Please take the lines from the one holding "-1912,20 +1953,28 @@" through the one holding "o_s2 = r0 + 24576" in the data below and copy them exactly.

** Opening INFORMATION PROVIDED block **

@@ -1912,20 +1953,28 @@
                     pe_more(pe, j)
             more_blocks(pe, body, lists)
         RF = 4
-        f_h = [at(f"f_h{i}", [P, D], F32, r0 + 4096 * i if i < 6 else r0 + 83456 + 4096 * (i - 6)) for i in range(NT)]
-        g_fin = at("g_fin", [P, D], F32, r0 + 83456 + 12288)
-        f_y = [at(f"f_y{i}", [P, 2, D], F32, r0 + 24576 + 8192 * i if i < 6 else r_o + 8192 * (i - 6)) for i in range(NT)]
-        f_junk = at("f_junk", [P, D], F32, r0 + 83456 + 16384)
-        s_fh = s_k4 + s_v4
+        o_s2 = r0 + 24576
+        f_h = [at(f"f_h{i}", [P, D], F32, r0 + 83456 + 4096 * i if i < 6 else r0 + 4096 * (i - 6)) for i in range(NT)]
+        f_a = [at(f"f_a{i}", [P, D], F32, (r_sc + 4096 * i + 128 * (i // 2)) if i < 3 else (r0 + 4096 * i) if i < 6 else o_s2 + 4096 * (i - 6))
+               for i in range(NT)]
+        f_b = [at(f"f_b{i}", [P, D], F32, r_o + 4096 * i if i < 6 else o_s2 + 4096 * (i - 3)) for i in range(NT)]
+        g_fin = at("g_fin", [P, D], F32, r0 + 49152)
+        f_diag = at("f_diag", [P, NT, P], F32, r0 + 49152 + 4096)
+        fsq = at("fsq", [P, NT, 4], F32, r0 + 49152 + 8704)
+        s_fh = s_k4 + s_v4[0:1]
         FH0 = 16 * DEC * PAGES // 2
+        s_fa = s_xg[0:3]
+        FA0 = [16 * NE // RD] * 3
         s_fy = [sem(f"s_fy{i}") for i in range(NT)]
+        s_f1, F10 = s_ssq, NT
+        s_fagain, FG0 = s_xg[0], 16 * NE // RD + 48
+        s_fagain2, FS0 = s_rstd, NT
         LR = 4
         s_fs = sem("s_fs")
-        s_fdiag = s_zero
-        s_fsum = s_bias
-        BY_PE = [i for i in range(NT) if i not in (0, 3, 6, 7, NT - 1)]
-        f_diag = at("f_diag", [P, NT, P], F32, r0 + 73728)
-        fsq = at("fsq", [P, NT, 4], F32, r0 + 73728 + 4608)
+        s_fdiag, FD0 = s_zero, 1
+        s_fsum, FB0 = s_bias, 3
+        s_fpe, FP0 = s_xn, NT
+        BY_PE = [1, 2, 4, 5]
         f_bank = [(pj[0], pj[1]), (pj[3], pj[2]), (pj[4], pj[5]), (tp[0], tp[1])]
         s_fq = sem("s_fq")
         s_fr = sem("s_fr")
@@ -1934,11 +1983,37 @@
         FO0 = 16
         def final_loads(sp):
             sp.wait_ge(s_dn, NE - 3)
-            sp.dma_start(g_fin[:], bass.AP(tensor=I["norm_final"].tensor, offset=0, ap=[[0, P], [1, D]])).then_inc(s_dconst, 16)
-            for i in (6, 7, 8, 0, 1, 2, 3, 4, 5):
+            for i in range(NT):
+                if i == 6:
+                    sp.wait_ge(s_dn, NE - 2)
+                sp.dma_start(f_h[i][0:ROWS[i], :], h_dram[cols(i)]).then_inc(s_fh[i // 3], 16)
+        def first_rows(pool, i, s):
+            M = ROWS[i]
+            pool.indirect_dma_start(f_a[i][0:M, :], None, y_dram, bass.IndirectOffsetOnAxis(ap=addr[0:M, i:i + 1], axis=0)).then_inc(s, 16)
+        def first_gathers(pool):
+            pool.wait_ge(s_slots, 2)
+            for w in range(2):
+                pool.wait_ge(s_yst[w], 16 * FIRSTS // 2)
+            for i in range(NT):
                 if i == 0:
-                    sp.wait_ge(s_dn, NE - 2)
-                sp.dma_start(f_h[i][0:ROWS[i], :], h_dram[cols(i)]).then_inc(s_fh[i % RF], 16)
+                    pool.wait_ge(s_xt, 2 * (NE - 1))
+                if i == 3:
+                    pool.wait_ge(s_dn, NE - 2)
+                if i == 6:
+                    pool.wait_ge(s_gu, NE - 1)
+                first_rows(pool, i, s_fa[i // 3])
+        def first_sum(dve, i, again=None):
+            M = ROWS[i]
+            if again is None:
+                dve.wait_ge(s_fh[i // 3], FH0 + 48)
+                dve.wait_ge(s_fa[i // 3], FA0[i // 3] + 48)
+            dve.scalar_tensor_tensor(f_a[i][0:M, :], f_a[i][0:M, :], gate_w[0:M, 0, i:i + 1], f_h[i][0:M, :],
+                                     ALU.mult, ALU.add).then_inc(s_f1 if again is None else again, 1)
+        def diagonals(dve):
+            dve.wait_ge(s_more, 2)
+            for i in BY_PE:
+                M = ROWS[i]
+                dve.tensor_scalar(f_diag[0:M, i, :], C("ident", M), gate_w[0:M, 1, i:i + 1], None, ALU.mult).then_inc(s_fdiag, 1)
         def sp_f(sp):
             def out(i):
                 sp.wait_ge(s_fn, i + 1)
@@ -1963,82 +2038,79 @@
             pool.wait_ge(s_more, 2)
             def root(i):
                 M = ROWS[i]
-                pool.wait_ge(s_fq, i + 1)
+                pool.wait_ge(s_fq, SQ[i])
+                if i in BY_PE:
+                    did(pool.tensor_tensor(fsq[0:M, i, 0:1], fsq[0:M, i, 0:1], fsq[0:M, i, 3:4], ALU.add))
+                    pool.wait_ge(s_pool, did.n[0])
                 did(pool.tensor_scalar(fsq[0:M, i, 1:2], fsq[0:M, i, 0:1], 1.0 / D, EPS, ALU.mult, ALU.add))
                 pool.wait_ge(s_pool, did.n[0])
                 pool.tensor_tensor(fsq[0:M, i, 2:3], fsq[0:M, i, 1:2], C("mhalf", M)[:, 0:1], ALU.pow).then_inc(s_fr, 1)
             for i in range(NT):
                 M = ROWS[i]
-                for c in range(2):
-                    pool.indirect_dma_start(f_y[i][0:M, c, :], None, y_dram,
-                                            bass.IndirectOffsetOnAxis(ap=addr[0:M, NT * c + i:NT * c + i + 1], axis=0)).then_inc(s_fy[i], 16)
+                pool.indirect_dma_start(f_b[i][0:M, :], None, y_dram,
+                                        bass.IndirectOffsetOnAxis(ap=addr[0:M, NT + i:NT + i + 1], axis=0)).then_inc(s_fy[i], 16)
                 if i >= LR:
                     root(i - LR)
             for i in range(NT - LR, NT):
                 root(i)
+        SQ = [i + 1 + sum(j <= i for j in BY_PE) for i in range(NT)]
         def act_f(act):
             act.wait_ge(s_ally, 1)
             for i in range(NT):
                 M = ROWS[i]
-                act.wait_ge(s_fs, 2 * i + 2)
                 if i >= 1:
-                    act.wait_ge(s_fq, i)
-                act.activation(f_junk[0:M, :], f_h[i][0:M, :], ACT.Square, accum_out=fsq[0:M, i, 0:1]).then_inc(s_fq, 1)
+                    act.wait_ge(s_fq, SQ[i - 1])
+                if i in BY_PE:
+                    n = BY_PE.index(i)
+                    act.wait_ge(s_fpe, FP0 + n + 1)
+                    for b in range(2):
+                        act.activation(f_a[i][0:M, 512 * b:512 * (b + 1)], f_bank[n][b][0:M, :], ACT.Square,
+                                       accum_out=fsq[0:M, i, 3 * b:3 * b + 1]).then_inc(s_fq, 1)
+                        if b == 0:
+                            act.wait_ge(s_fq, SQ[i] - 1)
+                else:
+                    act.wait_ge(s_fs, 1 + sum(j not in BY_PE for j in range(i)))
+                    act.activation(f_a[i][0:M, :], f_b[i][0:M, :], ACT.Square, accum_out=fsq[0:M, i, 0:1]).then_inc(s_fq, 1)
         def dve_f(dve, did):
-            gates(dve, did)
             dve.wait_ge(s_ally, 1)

** Closing INFORMATION PROVIDED block **
** Opening INFORMATION PROVIDED block **

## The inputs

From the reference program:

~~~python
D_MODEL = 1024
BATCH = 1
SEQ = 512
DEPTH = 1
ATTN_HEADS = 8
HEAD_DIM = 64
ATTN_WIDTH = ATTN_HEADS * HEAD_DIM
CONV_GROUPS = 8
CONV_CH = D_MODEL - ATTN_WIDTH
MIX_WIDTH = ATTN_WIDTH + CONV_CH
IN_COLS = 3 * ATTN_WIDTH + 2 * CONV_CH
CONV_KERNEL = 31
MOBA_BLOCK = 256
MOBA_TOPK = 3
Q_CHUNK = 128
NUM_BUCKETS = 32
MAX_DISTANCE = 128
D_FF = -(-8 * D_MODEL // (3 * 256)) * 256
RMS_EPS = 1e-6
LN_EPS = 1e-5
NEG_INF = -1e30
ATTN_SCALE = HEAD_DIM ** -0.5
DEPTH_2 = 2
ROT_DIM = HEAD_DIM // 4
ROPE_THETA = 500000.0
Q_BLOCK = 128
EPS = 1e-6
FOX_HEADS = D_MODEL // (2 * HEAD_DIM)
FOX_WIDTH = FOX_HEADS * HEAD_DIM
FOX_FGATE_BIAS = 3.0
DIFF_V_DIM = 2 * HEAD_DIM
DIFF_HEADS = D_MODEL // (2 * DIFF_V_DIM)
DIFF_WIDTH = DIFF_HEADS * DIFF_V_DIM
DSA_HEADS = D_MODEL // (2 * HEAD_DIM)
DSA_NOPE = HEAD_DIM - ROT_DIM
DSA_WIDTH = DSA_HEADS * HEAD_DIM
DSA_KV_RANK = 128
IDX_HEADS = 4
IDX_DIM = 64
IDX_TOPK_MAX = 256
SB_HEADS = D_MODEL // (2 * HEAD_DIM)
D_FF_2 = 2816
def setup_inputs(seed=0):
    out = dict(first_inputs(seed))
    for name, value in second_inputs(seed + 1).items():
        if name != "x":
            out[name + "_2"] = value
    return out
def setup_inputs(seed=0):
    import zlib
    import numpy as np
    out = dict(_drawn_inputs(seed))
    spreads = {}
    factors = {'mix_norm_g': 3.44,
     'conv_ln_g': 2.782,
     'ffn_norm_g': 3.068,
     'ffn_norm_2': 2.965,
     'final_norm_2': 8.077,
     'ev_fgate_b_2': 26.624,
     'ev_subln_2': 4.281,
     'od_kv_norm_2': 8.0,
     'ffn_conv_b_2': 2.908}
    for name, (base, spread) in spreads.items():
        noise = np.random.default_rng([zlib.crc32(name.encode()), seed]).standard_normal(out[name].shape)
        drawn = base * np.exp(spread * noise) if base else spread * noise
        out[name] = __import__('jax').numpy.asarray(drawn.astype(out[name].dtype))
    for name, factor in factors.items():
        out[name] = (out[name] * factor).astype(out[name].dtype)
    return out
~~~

** Closing INFORMATION PROVIDED block **
** Opening INFORMATION PROVIDED block **

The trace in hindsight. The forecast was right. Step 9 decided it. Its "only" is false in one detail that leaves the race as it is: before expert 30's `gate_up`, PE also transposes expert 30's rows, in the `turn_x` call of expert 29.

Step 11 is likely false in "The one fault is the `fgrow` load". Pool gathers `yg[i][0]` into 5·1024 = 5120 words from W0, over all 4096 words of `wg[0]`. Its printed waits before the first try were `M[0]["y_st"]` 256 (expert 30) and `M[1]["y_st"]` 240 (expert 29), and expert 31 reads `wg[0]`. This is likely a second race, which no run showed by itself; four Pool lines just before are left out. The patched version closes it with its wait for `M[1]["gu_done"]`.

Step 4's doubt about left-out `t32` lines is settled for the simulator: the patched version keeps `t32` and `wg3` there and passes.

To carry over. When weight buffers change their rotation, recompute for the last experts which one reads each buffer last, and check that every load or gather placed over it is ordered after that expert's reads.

** Closing INFORMATION PROVIDED block **

# WRITTEN RESPONSE
@@ -1912,20 +1953,28 @@
                     pe_more(pe, j)
             more_blocks(pe, body, lists)
         RF = 4
-        f_h = [at(f"f_h{i}", [P, D], F32, r0 + 4096 * i if i < 6 else r0 + 83456 + 4096 * (i - 6)) for i in range(NT)]
-        g_fin = at("g_fin", [P, D], F32, r0 + 83456 + 12288)
-        f_y = [at(f"f_y{i}", [P, 2, D], F32, r0 + 24576 + 8192 * i if i < 6 else r_o + 8192 * (i - 6)) for i in range(NT)]
-        f_junk = at("f_junk", [P, D], F32, r0 + 83456 + 16384)
-        s_fh = s_k4 + s_v4
+        o_s2 = r0 + 24576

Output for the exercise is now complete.